Records to use START
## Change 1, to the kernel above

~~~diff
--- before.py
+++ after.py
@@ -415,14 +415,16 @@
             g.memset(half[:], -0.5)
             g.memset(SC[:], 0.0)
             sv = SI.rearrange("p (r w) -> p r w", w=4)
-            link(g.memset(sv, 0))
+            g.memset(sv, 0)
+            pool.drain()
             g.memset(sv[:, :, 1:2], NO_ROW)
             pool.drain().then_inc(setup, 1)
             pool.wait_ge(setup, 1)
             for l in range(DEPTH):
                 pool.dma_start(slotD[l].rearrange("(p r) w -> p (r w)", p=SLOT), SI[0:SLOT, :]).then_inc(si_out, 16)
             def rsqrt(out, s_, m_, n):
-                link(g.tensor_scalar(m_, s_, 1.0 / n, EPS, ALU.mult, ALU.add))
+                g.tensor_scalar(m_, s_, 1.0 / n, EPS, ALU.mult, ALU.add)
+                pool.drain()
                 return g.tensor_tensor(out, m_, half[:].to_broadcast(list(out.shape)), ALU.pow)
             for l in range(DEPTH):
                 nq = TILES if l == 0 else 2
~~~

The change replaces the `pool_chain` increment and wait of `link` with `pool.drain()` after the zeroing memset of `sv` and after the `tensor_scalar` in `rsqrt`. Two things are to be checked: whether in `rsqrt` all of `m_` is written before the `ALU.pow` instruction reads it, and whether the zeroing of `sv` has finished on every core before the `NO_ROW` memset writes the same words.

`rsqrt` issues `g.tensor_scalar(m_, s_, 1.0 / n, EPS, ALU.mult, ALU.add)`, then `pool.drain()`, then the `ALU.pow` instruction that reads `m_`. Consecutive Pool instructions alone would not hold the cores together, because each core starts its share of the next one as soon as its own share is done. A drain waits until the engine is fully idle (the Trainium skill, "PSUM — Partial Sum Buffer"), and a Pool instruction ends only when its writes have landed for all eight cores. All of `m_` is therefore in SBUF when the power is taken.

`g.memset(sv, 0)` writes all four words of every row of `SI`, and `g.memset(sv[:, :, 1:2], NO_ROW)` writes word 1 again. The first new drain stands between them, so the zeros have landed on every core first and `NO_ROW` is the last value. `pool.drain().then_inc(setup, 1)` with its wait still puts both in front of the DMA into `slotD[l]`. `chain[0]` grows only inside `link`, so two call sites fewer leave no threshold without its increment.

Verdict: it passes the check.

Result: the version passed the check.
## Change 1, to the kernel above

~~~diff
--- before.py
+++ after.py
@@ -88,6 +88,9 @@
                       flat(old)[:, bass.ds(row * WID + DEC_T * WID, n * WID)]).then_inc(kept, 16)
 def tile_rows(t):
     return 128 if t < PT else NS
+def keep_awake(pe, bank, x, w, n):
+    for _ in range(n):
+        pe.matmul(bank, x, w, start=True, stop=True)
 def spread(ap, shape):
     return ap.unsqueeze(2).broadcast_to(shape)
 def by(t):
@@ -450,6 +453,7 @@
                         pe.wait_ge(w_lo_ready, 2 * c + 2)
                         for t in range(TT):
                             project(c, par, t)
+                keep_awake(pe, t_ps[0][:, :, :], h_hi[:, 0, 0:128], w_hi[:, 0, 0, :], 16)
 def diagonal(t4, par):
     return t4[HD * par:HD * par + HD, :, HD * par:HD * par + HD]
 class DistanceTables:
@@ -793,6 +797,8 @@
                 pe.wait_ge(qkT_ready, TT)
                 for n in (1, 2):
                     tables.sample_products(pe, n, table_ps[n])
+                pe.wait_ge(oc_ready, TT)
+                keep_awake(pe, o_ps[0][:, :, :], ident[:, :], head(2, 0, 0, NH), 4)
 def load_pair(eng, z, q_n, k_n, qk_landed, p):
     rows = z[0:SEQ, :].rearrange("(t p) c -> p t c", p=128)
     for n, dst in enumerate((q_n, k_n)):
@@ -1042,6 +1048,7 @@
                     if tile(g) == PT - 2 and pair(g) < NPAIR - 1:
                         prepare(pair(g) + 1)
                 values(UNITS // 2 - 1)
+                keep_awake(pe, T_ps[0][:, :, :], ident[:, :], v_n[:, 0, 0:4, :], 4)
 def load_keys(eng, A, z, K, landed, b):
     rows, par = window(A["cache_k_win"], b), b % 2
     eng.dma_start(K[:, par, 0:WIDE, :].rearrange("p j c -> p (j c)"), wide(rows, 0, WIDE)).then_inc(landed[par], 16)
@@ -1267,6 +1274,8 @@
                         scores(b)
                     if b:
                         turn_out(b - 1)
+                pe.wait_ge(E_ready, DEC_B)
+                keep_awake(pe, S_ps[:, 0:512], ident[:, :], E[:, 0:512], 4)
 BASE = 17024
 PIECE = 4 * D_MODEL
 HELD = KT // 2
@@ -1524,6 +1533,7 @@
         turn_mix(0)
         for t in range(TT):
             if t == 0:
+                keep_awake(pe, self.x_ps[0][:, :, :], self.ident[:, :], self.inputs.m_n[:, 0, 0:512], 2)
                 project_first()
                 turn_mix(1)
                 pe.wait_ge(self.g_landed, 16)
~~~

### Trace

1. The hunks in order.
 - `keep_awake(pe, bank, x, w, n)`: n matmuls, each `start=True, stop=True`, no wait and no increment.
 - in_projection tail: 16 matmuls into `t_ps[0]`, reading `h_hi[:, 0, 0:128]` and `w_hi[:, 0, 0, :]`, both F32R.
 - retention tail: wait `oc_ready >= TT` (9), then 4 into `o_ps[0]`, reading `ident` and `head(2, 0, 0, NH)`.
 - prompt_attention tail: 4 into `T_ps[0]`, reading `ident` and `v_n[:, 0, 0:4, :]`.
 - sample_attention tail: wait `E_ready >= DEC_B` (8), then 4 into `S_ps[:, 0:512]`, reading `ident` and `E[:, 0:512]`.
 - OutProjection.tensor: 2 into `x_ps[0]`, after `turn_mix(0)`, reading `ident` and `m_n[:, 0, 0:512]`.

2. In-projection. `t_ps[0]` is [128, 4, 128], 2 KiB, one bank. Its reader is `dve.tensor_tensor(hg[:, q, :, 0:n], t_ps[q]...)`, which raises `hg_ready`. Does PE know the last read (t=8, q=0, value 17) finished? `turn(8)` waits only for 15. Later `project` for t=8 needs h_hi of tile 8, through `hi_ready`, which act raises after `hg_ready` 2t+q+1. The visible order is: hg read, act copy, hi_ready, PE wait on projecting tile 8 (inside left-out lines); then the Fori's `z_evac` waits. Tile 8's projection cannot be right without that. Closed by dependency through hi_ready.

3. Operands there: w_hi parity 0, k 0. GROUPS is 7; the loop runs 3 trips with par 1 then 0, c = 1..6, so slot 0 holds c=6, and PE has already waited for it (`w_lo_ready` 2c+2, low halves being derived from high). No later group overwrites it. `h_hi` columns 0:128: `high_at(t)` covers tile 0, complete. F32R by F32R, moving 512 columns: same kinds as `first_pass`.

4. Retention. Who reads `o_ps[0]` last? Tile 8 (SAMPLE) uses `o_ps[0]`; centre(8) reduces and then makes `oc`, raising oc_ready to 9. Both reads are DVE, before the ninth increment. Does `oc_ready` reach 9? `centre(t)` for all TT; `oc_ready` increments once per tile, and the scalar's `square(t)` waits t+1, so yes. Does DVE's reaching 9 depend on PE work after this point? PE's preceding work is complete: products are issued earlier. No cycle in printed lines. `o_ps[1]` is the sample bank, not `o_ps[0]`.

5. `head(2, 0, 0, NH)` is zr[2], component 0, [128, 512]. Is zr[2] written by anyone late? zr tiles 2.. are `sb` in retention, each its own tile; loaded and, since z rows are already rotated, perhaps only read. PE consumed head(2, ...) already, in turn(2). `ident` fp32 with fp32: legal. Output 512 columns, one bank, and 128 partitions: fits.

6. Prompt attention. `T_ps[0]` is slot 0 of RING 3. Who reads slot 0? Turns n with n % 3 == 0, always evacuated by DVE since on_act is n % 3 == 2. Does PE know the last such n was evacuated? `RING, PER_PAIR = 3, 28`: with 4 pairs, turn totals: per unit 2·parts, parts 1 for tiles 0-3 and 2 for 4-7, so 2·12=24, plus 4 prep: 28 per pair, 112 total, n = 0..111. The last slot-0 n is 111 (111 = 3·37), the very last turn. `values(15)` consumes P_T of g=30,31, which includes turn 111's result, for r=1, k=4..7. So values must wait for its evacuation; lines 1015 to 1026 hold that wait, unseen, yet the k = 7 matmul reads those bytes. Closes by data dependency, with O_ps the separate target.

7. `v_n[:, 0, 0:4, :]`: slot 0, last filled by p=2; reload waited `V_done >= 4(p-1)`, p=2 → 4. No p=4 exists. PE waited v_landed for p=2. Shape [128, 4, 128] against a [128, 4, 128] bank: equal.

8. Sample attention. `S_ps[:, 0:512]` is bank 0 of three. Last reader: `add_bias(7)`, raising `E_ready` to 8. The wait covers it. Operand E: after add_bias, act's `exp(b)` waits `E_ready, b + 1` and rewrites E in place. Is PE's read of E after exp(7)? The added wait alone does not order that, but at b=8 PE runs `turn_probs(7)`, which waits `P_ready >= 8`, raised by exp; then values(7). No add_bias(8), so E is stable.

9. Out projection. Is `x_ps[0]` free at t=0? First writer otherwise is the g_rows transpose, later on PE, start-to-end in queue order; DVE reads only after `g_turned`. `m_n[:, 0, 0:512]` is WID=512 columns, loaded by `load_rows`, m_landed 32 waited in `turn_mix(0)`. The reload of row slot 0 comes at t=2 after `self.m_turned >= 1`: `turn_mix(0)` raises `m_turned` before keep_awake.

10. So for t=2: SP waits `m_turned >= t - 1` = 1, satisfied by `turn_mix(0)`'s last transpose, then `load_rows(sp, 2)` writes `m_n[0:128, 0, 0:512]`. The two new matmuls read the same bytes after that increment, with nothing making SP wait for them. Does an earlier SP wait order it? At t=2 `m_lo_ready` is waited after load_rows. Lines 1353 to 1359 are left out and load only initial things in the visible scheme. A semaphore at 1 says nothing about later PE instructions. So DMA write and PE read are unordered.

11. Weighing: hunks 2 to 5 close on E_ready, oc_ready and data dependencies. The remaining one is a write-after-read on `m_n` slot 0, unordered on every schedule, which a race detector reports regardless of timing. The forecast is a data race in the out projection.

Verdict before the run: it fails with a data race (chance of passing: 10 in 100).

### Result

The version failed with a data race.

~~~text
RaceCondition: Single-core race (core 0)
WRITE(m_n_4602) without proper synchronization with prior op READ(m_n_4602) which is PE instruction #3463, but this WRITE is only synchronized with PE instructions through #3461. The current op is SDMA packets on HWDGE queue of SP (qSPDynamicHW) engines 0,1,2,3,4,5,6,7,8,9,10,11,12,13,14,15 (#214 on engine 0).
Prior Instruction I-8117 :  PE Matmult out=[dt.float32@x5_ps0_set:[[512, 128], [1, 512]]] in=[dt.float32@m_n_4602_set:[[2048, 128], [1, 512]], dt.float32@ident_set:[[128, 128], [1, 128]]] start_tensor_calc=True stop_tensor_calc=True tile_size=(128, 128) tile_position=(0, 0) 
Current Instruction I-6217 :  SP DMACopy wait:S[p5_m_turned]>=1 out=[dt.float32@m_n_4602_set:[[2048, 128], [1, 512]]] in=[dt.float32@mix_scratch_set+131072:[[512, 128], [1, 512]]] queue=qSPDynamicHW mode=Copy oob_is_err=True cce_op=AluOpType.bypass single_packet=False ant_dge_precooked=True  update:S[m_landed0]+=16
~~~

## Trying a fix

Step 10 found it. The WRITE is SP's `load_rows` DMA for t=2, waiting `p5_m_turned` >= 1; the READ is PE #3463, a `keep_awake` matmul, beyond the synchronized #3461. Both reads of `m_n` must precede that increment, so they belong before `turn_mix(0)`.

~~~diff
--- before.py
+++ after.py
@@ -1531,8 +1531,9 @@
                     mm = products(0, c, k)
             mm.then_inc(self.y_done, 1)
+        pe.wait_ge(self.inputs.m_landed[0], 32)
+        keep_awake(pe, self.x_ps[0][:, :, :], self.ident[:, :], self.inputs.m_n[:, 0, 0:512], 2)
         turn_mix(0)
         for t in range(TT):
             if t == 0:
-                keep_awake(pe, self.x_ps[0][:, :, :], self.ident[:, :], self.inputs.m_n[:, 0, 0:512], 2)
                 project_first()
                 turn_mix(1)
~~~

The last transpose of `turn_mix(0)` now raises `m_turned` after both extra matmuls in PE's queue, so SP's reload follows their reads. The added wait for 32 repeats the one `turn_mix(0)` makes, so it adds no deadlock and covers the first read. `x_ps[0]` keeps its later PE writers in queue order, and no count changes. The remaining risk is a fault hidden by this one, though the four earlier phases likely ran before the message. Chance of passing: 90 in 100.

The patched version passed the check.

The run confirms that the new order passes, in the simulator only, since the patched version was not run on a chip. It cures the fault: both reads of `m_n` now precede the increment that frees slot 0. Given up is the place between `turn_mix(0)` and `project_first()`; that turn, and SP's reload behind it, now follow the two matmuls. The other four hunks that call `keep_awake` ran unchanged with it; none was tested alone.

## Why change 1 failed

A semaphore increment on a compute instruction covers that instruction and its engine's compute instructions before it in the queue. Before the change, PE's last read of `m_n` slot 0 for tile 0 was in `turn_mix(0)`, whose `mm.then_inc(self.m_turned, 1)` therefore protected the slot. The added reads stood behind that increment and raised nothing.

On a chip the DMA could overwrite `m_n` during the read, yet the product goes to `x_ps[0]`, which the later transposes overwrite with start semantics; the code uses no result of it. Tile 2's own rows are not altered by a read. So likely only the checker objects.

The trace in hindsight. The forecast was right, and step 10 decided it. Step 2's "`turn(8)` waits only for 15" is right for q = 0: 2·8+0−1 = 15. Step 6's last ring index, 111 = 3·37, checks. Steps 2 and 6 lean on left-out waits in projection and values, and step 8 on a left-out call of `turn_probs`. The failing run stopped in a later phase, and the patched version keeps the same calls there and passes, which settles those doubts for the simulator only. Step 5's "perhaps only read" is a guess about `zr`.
Records to use END
Aim of the task: Lines in the data that include the word "failed" should all be copied.

Expected output:
The version failed with a data race.
## Why change 1 failed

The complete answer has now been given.